### Brief
Reproduce exactly, and only, the lines below from the one containing "1. Hunks in order." through the one containing "2. Numbers. D".

(Data in this exercise Opens)

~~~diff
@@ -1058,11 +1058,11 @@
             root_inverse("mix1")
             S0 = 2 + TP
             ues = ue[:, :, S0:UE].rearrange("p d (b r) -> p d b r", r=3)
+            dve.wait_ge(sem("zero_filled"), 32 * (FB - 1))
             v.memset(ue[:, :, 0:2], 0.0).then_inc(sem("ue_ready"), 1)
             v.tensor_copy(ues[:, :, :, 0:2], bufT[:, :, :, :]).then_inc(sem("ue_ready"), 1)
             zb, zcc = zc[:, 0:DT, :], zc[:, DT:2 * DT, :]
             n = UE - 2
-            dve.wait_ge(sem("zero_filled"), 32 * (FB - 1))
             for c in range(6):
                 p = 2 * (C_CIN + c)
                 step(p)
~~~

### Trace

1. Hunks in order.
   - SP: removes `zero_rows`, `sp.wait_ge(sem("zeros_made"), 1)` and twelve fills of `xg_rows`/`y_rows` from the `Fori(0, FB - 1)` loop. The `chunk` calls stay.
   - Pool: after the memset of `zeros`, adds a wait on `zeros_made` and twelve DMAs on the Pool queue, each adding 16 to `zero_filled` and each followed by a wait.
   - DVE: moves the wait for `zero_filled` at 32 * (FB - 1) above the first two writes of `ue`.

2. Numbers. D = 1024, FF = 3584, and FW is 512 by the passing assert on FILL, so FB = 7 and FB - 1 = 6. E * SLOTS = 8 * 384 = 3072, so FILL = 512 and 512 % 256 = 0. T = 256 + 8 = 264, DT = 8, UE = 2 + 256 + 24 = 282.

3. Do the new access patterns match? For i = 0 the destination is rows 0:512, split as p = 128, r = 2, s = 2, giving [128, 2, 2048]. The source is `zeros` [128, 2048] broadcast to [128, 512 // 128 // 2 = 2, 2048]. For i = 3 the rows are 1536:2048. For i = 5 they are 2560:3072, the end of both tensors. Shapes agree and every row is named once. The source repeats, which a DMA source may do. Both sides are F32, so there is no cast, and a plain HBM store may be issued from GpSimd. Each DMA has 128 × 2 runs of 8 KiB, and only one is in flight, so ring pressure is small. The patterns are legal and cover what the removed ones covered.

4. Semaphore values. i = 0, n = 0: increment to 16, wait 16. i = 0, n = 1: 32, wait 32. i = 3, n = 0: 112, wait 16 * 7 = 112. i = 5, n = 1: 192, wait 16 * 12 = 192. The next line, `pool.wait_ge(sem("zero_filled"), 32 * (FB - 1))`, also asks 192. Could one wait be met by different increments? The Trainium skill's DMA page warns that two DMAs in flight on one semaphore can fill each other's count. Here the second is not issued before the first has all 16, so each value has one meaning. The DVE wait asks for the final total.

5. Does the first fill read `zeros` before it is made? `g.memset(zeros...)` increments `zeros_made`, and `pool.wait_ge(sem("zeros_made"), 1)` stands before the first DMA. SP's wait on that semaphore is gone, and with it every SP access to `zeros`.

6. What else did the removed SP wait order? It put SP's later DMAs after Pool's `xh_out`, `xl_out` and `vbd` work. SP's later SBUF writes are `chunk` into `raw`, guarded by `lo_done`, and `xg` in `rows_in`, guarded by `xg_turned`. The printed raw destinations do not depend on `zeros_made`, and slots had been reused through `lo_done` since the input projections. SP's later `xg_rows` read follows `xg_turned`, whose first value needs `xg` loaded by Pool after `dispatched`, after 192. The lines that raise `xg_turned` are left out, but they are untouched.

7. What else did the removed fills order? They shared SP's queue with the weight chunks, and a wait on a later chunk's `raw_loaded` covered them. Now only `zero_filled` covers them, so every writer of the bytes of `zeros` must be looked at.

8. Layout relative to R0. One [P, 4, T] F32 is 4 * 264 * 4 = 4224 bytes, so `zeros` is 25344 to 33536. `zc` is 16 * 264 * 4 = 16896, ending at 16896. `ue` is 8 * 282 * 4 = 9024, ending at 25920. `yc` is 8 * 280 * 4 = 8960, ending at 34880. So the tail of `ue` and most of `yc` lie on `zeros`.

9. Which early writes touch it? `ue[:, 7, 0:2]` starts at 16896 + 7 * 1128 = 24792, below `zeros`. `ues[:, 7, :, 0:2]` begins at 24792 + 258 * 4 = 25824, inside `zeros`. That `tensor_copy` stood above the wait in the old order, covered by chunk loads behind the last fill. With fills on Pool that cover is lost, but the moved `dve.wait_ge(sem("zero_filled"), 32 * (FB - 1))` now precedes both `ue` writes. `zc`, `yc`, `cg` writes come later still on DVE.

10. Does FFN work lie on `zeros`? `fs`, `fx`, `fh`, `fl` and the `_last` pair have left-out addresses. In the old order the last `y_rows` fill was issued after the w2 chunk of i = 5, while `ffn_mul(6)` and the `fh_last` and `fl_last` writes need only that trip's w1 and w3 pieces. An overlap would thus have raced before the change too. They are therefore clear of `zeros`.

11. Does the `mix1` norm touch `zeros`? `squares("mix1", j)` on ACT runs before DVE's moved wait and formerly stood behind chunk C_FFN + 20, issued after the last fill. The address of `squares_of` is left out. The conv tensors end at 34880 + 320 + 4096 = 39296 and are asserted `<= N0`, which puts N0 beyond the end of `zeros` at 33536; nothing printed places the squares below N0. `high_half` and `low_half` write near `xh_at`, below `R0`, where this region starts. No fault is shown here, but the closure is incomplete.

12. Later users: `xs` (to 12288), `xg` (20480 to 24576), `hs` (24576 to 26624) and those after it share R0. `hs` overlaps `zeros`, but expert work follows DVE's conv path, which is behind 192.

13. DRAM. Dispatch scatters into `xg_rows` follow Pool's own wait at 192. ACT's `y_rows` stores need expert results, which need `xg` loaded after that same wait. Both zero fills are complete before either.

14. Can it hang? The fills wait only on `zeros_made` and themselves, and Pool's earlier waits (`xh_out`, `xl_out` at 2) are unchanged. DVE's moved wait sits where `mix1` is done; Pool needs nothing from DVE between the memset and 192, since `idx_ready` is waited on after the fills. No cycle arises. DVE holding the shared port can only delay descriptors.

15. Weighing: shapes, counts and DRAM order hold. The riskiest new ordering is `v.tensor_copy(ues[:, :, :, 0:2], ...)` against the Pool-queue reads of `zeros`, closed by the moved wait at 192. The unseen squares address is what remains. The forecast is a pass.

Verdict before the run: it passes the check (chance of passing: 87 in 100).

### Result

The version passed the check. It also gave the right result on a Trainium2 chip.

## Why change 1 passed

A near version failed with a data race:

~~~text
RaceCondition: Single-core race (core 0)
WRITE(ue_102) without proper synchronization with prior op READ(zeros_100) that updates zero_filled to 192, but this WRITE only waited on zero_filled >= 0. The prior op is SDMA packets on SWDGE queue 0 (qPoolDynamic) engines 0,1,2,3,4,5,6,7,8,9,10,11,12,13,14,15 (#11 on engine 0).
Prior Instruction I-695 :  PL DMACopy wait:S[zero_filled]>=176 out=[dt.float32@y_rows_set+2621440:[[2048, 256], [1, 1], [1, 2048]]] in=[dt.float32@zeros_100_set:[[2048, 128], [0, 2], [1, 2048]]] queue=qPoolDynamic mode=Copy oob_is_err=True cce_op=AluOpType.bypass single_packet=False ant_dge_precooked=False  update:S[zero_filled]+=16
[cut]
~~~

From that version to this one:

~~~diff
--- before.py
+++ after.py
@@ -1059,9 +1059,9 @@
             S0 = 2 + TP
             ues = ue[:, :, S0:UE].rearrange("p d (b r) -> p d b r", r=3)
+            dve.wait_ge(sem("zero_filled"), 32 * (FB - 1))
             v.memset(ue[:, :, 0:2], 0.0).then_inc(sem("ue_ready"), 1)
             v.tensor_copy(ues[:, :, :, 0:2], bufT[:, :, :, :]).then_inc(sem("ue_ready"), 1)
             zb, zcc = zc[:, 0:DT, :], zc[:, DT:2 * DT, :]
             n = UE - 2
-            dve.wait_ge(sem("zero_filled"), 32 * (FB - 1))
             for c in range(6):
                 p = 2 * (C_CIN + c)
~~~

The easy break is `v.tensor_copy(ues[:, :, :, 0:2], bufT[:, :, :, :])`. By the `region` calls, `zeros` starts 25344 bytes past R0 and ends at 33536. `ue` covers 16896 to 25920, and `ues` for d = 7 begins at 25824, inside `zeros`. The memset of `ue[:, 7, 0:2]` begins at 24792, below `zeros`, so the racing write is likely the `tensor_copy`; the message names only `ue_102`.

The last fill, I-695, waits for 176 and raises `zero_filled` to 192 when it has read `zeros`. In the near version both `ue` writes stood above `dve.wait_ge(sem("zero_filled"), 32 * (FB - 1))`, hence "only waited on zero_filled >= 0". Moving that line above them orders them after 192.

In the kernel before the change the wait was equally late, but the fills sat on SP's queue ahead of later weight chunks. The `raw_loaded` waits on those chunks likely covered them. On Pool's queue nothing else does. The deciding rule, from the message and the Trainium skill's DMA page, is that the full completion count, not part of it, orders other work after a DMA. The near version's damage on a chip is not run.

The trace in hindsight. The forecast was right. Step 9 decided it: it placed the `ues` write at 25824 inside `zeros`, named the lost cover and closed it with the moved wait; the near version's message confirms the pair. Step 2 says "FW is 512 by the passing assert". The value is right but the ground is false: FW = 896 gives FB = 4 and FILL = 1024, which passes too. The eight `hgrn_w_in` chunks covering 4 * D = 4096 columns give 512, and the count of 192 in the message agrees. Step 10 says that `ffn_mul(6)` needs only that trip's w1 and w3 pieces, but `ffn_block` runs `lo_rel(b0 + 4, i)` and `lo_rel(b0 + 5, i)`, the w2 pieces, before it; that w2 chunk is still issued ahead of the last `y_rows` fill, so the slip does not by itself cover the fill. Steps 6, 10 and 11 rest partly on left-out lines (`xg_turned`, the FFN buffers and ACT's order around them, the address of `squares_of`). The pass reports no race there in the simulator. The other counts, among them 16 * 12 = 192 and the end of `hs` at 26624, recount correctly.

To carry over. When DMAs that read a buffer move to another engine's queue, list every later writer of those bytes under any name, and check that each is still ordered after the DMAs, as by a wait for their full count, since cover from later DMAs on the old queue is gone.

(Data in this exercise Closes)

### Written answer
1. Hunks in order.
   - SP: removes `zero_rows`, `sp.wait_ge(sem("zeros_made"), 1)` and twelve fills of `xg_rows`/`y_rows` from the `Fori(0, FB - 1)` loop. The `chunk` calls stay.
   - Pool: after the memset of `zeros`, adds a wait on `zeros_made` and twelve DMAs on the Pool queue, each adding 16 to `zero_filled` and each followed by a wait.
   - DVE: moves the wait for `zero_filled` at 32 * (FB - 1) above the first two writes of `ue`.

2. Numbers. D = 1024, FF = 3584, and FW is 512 by the passing assert on FILL, so FB = 7 and FB - 1 = 6. E * SLOTS = 8 * 384 = 3072, so FILL = 512 and 512 % 256 = 0. T = 256 + 8 = 264, DT = 8, UE = 2 + 256 + 24 = 282.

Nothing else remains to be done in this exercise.